Aim of the task
From the records below, transcribe only the lines running from the one with "Verdict before the" through the one with "The version passed the check.". Keep both of those end lines.

[Dataset records]
+++++

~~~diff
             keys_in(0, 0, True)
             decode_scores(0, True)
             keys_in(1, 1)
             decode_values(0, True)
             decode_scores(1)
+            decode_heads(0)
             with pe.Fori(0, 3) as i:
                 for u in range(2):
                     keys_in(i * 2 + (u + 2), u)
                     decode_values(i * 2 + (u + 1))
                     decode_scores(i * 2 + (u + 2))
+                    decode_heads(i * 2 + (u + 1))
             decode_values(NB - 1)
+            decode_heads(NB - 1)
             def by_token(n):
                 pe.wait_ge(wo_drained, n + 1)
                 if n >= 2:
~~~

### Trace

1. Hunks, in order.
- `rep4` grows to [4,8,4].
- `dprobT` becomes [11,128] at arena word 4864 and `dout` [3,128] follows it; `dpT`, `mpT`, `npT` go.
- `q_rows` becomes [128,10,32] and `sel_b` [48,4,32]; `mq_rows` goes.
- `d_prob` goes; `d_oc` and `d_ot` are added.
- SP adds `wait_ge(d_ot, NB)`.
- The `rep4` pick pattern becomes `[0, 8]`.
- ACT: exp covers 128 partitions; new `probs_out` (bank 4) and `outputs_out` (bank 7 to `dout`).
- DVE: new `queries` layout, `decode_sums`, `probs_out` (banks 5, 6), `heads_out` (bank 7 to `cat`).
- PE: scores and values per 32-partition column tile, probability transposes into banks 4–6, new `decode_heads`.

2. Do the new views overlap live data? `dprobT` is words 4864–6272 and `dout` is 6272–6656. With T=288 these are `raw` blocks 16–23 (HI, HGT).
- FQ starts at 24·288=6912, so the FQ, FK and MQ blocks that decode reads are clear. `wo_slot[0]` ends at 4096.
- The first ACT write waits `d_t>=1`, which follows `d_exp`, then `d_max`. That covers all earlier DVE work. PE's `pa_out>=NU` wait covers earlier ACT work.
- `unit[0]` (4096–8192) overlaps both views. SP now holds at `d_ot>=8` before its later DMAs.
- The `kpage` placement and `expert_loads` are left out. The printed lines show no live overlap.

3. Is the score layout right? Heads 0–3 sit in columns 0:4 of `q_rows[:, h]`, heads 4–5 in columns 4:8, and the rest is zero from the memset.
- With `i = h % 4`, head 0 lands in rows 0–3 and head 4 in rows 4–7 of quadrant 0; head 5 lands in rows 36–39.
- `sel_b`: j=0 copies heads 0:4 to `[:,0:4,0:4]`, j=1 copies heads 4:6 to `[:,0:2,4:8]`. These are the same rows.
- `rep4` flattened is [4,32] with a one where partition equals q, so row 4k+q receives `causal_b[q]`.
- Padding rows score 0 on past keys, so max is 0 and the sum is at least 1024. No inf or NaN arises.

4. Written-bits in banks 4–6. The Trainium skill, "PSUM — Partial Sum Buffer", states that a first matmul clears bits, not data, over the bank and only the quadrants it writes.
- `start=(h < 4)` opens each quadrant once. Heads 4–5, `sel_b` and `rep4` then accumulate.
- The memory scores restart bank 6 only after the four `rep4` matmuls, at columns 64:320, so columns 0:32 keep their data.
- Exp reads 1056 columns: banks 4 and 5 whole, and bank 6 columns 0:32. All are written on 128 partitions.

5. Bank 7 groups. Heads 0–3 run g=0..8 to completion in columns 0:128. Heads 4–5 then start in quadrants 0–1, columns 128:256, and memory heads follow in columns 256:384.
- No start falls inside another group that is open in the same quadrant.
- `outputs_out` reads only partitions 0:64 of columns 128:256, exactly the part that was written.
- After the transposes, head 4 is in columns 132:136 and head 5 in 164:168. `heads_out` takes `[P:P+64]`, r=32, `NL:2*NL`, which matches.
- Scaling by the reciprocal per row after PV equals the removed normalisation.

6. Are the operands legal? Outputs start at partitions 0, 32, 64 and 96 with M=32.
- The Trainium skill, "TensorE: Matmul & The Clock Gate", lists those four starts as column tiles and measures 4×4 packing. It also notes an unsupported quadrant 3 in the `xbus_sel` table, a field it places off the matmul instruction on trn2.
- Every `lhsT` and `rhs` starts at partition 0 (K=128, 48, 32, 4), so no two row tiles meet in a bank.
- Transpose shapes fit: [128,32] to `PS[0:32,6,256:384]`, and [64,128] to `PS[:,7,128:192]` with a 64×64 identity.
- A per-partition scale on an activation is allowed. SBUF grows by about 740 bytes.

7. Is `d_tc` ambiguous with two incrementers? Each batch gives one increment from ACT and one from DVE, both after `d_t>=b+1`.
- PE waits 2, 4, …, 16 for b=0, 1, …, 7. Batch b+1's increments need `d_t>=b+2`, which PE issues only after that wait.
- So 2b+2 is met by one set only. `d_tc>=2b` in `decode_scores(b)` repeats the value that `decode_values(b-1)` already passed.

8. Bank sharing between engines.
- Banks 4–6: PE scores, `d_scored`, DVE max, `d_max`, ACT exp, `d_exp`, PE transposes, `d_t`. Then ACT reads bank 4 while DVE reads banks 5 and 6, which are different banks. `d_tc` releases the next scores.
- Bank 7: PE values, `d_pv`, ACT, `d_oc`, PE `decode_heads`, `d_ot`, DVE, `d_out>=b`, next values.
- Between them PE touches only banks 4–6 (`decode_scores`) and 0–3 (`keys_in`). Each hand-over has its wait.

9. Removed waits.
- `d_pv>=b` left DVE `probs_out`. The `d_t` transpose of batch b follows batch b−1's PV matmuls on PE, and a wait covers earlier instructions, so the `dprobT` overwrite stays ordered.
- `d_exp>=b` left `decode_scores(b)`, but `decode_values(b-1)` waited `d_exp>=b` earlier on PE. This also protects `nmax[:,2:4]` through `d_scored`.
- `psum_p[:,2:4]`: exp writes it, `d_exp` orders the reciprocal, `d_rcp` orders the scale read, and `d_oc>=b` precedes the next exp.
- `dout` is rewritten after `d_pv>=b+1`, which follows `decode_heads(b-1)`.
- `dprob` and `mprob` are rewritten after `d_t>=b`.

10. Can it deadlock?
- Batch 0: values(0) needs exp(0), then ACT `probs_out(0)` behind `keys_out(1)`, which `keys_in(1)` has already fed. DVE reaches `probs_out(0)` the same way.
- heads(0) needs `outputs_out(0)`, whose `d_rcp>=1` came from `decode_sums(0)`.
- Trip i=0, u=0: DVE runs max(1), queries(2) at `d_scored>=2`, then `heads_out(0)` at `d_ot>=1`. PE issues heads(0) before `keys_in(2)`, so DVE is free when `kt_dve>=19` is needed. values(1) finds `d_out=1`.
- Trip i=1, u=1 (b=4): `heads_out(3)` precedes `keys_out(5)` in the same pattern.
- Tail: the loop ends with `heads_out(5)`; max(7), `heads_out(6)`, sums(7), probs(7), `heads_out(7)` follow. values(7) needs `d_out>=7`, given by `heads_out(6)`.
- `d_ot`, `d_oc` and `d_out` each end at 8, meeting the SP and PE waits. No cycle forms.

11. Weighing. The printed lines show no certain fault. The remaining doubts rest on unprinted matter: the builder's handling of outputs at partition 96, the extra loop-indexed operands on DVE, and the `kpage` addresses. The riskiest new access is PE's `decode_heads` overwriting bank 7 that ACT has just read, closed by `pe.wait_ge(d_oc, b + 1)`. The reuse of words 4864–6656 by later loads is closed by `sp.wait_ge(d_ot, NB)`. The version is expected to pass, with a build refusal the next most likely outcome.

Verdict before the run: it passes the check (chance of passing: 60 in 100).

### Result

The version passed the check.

+++++

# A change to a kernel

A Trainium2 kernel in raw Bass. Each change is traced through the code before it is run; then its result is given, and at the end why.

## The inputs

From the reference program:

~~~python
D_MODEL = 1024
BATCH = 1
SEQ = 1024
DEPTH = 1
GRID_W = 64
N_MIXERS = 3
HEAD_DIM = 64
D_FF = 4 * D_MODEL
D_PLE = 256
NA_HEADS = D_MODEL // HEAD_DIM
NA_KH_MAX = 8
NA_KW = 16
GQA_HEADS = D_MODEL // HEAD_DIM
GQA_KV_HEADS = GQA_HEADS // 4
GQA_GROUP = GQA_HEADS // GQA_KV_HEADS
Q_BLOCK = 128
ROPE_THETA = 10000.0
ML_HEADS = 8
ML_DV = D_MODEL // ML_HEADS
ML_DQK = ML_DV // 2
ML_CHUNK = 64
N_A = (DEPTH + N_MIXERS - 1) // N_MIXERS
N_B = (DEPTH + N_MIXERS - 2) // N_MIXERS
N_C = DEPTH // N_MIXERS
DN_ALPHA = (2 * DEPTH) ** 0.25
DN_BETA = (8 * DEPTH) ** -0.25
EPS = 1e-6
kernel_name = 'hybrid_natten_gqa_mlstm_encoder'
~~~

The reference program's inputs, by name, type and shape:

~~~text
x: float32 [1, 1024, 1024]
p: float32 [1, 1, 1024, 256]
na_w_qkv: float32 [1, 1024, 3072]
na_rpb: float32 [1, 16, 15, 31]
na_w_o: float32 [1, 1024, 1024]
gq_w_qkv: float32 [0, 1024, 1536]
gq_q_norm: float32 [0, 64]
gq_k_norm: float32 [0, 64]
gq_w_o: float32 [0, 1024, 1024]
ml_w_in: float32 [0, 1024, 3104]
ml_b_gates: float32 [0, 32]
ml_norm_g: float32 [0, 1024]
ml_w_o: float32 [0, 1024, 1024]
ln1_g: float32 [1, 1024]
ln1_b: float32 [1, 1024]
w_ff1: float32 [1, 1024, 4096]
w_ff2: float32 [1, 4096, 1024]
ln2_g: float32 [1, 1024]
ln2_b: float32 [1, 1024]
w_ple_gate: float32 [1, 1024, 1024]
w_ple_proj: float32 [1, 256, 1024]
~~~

+++++

Worked solution
Verdict before the run: it passes the check (chance of passing: 60 in 100).

### Result

The version passed the check.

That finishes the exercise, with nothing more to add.